Content starts
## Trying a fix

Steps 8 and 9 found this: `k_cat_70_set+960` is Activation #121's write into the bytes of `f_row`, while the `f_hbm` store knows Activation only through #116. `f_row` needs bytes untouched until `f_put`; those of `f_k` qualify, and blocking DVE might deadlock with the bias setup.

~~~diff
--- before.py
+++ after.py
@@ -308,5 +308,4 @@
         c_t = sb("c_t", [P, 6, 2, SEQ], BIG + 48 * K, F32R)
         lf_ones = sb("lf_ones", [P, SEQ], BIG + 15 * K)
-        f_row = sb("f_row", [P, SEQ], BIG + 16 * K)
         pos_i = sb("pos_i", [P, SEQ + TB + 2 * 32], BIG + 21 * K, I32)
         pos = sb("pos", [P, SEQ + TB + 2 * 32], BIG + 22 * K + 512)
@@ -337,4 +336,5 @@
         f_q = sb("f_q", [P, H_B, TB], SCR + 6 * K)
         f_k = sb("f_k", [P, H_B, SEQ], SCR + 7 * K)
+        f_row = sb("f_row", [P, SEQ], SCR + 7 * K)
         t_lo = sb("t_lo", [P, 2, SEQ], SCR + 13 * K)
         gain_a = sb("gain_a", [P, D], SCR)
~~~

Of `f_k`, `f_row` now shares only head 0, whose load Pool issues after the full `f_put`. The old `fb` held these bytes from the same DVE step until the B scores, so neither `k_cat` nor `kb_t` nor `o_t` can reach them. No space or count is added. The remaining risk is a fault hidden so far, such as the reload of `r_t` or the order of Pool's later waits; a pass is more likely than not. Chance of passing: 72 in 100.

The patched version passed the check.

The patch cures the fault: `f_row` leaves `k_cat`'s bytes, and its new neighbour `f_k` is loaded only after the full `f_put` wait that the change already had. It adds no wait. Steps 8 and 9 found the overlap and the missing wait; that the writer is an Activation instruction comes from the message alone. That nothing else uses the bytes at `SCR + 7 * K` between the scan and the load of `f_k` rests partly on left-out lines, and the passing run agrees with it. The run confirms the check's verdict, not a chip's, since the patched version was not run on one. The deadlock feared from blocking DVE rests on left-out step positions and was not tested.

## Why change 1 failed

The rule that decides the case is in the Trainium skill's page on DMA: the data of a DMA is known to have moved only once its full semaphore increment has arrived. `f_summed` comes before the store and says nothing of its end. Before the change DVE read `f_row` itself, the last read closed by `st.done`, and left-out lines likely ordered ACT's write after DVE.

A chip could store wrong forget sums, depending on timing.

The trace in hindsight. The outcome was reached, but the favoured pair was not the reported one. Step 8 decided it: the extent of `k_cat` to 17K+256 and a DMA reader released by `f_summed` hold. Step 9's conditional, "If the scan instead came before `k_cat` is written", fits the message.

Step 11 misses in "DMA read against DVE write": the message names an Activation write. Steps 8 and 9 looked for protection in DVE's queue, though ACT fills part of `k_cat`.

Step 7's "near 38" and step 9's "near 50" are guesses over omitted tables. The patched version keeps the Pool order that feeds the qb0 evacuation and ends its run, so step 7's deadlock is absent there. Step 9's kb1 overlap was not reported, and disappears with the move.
Content ends
▸ **WHAT YOU ARE ASKED TO DO**: Each line in the entries above that includes the string "overlap" adds to the count; state that count only.

▸ **REPLY TO THE TASK**: 2